Problem to work on
The whole of the data is to be reproduced exactly.

Stored records
━━━━

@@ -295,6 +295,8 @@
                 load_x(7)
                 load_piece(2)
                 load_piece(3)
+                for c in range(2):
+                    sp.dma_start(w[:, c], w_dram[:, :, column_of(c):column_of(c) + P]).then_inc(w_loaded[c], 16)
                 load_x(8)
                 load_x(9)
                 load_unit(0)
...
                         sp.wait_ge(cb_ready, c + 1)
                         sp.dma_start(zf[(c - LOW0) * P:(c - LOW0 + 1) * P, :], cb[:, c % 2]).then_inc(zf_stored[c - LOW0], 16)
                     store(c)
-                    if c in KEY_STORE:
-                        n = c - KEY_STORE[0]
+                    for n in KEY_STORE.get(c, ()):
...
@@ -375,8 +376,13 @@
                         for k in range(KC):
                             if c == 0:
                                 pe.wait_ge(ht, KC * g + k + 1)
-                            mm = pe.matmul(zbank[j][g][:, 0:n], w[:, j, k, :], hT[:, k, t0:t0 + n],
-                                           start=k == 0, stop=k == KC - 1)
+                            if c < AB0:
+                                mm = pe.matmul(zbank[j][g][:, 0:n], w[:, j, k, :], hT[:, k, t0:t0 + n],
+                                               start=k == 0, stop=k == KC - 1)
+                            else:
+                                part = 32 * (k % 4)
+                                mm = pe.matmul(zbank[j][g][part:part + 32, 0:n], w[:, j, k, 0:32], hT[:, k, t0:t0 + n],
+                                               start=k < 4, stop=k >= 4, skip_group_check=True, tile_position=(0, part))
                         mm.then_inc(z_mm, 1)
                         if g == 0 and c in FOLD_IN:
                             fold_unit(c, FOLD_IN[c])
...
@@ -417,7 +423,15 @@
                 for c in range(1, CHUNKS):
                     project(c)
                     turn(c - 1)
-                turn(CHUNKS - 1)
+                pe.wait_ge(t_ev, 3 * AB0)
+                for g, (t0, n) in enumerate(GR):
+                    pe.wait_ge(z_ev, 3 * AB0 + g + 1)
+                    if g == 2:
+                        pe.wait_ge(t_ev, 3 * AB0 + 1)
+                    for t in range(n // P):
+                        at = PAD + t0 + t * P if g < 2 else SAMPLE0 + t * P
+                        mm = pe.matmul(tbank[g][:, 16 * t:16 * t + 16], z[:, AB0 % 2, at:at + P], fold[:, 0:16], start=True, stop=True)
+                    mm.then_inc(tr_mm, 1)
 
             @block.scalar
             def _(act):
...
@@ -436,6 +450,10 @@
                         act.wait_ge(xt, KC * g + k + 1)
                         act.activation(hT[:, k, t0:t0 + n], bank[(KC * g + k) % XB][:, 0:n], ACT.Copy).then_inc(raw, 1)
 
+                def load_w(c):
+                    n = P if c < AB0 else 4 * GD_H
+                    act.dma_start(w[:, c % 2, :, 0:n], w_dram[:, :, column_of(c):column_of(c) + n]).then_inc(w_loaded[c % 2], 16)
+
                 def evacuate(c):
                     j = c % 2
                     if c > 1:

━━━━

Answer space
@@ -295,6 +295,8 @@
                 load_x(7)
                 load_piece(2)
                 load_piece(3)
+                for c in range(2):
+                    sp.dma_start(w[:, c], w_dram[:, :, column_of(c):column_of(c) + P]).then_inc(w_loaded[c], 16)
                 load_x(8)
                 load_x(9)
                 load_unit(0)
...
                         sp.wait_ge(cb_ready, c + 1)
                         sp.dma_start(zf[(c - LOW0) * P:(c - LOW0 + 1) * P, :], cb[:, c % 2]).then_inc(zf_stored[c - LOW0], 16)
                     store(c)
-                    if c in KEY_STORE:
-                        n = c - KEY_STORE[0]
+                    for n in KEY_STORE.get(c, ()):
...
@@ -375,8 +376,13 @@
                         for k in range(KC):
                             if c == 0:
                                 pe.wait_ge(ht, KC * g + k + 1)
-                            mm = pe.matmul(zbank[j][g][:, 0:n], w[:, j, k, :], hT[:, k, t0:t0 + n],
-                                           start=k == 0, stop=k == KC - 1)
+                            if c < AB0:
+                                mm = pe.matmul(zbank[j][g][:, 0:n], w[:, j, k, :], hT[:, k, t0:t0 + n],
+                                               start=k == 0, stop=k == KC - 1)
+                            else:
+                                part = 32 * (k % 4)
+                                mm = pe.matmul(zbank[j][g][part:part + 32, 0:n], w[:, j, k, 0:32], hT[:, k, t0:t0 + n],
+                                               start=k < 4, stop=k >= 4, skip_group_check=True, tile_position=(0, part))
                         mm.then_inc(z_mm, 1)
                         if g == 0 and c in FOLD_IN:
                             fold_unit(c, FOLD_IN[c])
...
@@ -417,7 +423,15 @@
                 for c in range(1, CHUNKS):
                     project(c)
                     turn(c - 1)
-                turn(CHUNKS - 1)
+                pe.wait_ge(t_ev, 3 * AB0)
+                for g, (t0, n) in enumerate(GR):
+                    pe.wait_ge(z_ev, 3 * AB0 + g + 1)
+                    if g == 2:
+                        pe.wait_ge(t_ev, 3 * AB0 + 1)
+                    for t in range(n // P):
+                        at = PAD + t0 + t * P if g < 2 else SAMPLE0 + t * P
+                        mm = pe.matmul(tbank[g][:, 16 * t:16 * t + 16], z[:, AB0 % 2, at:at + P], fold[:, 0:16], start=True, stop=True)
+                    mm.then_inc(tr_mm, 1)
 
             @block.scalar
             def _(act):
...
@@ -436,6 +450,10 @@
                         act.wait_ge(xt, KC * g + k + 1)
                         act.activation(hT[:, k, t0:t0 + n], bank[(KC * g + k) % XB][:, 0:n], ACT.Copy).then_inc(raw, 1)
 
+                def load_w(c):
+                    n = P if c < AB0 else 4 * GD_H
+                    act.dma_start(w[:, c % 2, :, 0:n], w_dram[:, :, column_of(c):column_of(c) + n]).then_inc(w_loaded[c % 2], 16)
+
                 def evacuate(c):
                     j = c % 2
                     if c > 1:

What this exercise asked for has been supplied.